## Material shown

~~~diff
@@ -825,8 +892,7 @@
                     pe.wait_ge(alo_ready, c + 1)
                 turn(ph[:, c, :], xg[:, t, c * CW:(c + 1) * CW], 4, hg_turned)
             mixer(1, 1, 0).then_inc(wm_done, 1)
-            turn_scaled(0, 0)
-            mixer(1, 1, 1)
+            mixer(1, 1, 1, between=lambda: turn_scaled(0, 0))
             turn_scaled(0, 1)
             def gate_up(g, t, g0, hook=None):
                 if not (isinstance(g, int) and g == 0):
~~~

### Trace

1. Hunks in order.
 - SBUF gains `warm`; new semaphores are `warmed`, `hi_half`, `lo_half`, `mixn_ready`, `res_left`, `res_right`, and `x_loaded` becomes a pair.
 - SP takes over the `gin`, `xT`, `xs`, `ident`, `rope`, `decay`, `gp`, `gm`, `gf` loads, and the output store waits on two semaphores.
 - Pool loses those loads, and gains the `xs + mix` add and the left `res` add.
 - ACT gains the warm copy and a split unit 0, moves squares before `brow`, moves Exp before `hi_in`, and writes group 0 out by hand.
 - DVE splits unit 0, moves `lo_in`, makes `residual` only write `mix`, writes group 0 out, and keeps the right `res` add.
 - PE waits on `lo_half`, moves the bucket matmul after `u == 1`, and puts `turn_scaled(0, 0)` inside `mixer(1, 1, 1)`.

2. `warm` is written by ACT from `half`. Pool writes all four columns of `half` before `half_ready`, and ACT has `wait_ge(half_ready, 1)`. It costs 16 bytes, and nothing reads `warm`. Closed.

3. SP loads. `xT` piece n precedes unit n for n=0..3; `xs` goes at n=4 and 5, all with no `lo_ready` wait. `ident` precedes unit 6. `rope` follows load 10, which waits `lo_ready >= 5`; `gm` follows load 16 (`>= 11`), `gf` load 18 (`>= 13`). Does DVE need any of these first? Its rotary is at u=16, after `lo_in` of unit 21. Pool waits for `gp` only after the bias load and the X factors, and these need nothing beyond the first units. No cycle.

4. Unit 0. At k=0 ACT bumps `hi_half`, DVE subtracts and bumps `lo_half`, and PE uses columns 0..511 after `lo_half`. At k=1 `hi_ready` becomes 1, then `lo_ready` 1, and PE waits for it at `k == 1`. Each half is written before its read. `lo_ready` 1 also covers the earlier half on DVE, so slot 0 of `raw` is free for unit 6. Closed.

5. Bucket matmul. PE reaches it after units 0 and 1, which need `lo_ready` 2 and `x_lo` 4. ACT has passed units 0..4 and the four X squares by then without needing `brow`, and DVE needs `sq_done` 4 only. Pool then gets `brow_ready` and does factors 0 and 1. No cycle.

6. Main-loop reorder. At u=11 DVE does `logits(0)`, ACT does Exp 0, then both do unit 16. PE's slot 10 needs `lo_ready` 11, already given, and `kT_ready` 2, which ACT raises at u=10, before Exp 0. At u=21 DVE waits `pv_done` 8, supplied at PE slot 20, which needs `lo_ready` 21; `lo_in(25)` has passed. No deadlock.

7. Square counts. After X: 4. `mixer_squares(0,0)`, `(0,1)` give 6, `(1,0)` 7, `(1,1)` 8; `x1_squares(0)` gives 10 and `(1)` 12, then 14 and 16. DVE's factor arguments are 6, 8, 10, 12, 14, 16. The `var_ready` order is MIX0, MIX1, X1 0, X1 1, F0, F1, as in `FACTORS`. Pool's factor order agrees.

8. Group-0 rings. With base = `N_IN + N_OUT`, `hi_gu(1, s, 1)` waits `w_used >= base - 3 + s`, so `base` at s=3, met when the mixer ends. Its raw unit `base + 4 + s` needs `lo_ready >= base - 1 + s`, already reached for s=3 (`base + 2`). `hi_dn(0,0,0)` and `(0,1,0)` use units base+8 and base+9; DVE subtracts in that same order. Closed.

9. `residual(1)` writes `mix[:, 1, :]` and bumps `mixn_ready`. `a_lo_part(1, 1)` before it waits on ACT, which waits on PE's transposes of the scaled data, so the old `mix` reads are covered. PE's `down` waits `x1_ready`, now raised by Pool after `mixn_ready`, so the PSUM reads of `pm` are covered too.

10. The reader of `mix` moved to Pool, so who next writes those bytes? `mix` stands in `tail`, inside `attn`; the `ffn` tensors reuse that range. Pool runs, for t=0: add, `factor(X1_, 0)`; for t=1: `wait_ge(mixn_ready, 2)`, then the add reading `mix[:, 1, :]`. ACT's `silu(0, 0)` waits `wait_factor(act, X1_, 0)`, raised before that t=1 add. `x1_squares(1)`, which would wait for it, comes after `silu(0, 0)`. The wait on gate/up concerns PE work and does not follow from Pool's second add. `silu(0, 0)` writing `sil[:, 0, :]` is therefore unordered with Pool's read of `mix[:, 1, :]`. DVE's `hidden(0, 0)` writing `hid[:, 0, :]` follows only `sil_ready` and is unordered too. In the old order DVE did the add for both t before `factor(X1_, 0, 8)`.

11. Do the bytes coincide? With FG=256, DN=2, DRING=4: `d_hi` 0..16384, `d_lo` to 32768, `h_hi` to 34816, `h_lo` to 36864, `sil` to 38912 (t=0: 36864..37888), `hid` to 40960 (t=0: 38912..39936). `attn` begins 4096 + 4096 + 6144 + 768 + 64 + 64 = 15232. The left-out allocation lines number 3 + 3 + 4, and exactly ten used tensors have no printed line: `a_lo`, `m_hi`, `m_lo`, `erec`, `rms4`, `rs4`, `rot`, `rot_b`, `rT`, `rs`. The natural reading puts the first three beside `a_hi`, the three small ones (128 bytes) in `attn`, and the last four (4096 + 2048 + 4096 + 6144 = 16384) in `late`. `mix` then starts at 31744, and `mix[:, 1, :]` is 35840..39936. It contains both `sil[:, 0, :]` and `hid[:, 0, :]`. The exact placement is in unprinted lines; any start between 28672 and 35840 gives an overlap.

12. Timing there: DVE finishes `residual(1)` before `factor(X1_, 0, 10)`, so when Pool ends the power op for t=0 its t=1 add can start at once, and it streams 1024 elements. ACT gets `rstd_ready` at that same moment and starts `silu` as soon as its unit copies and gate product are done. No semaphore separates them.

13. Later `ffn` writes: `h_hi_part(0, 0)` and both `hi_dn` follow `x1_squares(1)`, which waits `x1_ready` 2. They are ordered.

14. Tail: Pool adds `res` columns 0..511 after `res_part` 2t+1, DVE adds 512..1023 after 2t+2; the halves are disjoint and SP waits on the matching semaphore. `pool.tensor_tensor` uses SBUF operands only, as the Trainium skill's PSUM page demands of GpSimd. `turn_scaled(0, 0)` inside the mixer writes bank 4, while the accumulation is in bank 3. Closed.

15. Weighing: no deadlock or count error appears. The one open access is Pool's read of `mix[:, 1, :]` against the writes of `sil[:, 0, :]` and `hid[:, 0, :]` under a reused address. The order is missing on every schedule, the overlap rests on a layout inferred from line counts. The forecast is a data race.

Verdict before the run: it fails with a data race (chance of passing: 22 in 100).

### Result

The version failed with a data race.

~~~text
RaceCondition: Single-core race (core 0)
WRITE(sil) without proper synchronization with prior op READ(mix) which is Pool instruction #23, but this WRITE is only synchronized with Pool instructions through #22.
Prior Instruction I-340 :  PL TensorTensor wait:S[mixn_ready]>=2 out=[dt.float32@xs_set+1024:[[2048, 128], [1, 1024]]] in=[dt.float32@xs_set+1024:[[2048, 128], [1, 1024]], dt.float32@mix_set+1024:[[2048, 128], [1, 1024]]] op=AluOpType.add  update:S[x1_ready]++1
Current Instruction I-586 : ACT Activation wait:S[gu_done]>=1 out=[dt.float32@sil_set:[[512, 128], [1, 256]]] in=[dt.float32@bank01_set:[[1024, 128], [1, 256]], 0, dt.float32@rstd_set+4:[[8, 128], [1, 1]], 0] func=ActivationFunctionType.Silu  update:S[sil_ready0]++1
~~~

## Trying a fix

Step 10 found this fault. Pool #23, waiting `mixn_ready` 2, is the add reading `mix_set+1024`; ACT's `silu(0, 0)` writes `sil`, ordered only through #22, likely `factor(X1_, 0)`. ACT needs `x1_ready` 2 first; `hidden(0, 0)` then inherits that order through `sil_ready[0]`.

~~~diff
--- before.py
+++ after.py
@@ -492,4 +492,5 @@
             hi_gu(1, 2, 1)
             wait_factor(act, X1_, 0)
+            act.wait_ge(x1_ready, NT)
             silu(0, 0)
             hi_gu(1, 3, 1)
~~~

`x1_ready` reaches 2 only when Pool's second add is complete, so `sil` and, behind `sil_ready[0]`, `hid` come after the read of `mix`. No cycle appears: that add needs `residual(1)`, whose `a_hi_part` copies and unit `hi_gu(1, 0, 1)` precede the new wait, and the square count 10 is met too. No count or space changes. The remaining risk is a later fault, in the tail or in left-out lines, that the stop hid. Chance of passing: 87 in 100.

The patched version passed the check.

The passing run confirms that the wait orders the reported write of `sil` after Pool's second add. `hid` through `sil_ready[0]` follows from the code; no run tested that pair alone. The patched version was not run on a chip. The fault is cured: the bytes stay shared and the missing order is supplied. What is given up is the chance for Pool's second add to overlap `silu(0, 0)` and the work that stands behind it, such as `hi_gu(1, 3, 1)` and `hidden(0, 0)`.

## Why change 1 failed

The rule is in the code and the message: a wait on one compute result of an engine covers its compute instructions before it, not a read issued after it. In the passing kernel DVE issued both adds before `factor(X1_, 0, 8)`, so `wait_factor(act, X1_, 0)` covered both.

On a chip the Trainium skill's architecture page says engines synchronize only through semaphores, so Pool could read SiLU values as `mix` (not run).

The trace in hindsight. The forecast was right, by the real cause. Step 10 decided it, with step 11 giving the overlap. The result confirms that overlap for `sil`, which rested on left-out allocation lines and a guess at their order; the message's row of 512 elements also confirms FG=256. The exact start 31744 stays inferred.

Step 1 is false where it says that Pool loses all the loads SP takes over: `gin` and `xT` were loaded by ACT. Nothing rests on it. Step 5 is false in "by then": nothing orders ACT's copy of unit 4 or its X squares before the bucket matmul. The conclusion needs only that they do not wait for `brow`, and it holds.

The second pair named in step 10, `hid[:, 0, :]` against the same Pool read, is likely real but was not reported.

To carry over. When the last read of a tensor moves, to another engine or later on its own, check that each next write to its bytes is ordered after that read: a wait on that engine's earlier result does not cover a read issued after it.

## Task to carry out
The first line of the records begins the span, and the line containing "- PE waits on" ends it. Reproduce that span exactly, both ends included.

## Exercise result
~~~diff
@@ -825,8 +892,7 @@
                     pe.wait_ge(alo_ready, c + 1)
                 turn(ph[:, c, :], xg[:, t, c * CW:(c + 1) * CW], 4, hg_turned)
             mixer(1, 1, 0).then_inc(wm_done, 1)
-            turn_scaled(0, 0)
-            mixer(1, 1, 1)
+            mixer(1, 1, 1, between=lambda: turn_scaled(0, 0))
             turn_scaled(0, 1)
             def gate_up(g, t, g0, hook=None):
                 if not (isinstance(g, int) and g == 0):
~~~

### Trace

1. Hunks in order.
 - SBUF gains `warm`; new semaphores are `warmed`, `hi_half`, `lo_half`, `mixn_ready`, `res_left`, `res_right`, and `x_loaded` becomes a pair.
 - SP takes over the `gin`, `xT`, `xs`, `ident`, `rope`, `decay`, `gp`, `gm`, `gf` loads, and the output store waits on two semaphores.
 - Pool loses those loads, and gains the `xs + mix` add and the left `res` add.
 - ACT gains the warm copy and a split unit 0, moves squares before `brow`, moves Exp before `hi_in`, and writes group 0 out by hand.
 - DVE splits unit 0, moves `lo_in`, makes `residual` only write `mix`, writes group 0 out, and keeps the right `res` add.
 - PE waits on `lo_half`, moves the bucket matmul after `u == 1`, and puts `turn_scaled(0, 0)` inside `mixer(1, 1, 1)`.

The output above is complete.